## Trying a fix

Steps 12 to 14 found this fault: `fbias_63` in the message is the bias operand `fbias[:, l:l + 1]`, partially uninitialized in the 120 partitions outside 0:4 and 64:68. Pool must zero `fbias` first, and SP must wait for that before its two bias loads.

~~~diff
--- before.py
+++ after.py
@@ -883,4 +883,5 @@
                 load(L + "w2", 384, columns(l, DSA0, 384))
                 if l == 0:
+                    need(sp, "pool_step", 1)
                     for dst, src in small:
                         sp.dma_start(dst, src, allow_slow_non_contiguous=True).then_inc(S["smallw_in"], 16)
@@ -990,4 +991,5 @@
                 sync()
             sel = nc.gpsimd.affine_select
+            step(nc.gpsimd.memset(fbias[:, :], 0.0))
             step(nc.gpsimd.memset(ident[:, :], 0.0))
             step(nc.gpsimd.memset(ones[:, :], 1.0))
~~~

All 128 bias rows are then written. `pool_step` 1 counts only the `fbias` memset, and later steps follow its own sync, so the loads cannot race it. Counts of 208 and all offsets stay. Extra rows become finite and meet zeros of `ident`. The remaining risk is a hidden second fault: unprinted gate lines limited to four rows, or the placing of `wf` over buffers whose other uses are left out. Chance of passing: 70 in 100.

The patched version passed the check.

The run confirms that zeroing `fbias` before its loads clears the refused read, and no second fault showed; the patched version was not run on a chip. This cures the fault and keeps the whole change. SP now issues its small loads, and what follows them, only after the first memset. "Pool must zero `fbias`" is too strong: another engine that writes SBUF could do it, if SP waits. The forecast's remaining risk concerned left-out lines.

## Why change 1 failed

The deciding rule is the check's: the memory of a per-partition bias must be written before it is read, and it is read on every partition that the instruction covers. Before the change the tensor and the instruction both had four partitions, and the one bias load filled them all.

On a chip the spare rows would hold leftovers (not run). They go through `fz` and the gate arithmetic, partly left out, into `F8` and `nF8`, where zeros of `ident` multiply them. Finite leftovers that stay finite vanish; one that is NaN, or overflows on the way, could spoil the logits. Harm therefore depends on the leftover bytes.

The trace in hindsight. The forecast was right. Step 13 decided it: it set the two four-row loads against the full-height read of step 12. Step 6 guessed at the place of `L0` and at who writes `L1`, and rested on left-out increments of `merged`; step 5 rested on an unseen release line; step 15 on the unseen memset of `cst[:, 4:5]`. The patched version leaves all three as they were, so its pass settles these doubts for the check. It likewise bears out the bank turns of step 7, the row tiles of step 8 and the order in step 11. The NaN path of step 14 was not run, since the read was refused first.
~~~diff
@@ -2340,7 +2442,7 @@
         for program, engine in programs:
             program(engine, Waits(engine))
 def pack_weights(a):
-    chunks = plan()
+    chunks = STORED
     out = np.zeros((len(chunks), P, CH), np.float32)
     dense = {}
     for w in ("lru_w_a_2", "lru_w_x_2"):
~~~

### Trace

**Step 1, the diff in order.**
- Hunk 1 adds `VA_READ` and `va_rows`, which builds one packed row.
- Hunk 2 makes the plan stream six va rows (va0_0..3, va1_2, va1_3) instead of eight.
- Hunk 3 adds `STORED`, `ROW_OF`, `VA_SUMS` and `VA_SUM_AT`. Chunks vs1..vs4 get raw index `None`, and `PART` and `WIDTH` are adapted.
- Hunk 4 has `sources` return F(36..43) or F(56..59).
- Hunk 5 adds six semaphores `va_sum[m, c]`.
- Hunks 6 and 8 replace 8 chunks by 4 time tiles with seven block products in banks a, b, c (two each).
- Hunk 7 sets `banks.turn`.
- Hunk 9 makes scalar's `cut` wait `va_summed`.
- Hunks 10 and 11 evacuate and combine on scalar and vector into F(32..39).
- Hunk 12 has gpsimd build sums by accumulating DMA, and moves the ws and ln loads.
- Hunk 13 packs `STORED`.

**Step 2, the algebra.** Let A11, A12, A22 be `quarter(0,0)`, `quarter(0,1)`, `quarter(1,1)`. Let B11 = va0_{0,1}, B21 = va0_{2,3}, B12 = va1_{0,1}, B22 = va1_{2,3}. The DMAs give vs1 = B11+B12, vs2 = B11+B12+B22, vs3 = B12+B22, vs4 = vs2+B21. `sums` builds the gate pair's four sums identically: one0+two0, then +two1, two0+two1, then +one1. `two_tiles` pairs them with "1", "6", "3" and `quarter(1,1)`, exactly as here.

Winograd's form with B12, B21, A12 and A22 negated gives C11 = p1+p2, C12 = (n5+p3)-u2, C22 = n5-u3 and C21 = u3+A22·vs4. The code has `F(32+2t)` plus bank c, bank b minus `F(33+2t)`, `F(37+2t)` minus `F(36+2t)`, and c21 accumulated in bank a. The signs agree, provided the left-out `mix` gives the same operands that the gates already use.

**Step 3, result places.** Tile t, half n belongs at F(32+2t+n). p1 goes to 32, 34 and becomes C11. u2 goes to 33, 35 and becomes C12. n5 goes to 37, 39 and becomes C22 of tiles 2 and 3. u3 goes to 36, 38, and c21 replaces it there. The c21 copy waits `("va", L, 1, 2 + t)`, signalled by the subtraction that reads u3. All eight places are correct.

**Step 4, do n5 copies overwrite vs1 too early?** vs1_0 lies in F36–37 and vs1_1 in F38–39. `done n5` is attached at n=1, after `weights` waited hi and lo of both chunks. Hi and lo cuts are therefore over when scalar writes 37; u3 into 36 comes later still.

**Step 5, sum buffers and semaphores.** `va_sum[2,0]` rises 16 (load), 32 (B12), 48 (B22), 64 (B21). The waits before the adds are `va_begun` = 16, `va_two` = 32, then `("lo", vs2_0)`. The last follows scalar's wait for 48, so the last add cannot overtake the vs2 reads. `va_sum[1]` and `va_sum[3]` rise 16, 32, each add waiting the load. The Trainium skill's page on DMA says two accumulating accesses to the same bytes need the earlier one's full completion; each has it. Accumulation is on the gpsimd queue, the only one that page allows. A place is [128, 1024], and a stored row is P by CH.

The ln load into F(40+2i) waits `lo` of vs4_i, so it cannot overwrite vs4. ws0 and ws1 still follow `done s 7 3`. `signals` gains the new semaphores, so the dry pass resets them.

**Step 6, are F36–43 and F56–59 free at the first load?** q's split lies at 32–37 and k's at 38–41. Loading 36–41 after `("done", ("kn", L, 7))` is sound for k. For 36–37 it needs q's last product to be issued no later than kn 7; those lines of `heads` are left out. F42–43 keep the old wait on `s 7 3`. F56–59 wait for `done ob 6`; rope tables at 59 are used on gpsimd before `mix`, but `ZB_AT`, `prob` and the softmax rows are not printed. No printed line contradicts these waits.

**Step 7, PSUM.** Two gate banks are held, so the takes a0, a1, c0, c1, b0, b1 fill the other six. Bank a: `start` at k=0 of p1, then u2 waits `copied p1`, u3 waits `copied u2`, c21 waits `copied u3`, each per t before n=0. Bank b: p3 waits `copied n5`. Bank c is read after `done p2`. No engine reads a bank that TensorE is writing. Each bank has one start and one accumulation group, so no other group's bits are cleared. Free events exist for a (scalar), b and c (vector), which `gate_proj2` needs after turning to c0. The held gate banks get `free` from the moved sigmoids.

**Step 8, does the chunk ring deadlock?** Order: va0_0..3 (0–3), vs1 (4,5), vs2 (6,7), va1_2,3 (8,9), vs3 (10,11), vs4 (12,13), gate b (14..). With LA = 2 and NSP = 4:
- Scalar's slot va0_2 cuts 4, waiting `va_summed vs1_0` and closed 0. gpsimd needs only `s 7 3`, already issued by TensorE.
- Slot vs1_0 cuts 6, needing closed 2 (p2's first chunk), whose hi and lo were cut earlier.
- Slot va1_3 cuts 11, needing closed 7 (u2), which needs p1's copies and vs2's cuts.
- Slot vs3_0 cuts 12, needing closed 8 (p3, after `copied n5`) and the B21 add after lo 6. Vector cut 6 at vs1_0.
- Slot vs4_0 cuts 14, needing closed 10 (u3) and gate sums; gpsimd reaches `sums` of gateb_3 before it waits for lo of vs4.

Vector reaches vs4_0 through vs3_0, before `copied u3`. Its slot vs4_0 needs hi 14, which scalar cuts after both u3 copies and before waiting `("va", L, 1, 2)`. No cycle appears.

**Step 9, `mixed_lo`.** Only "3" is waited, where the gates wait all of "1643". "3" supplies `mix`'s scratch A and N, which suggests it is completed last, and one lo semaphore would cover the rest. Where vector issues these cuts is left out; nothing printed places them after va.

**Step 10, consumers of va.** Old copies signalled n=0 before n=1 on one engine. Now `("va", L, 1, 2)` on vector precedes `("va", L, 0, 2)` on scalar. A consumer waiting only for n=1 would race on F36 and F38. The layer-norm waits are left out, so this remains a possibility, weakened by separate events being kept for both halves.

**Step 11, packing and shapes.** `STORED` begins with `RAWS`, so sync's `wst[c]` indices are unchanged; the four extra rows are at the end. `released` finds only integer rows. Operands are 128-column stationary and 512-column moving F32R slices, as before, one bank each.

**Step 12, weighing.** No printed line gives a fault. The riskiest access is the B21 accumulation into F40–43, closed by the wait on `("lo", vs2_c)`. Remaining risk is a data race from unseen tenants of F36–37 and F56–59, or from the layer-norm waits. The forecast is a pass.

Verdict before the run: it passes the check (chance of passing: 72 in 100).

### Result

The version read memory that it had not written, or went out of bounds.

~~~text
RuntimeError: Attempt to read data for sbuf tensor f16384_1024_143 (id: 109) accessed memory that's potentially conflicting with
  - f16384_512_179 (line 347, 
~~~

┄┄┄┄┄┄┄┄┄┄┄┄┄┄┄┄┄┄┄┄

# INSTRUCTIONS FOR THE TASK:
Copy out each line of the material that holds the word "reaches".

# SOLUTION TO THE EXERCISE:
- Slot vs4_0 cuts 14, needing closed 10 (u3) and gate sums; gpsimd reaches `sums` of gateb_3 before it waits for lo of vs4.
Vector reaches vs4_0 through vs3_0, before `copied u3`. Its slot vs4_0 needs hi 14, which scalar cuts after both u3 copies and before waiting `("va", L, 1, 2)`. No cycle appears.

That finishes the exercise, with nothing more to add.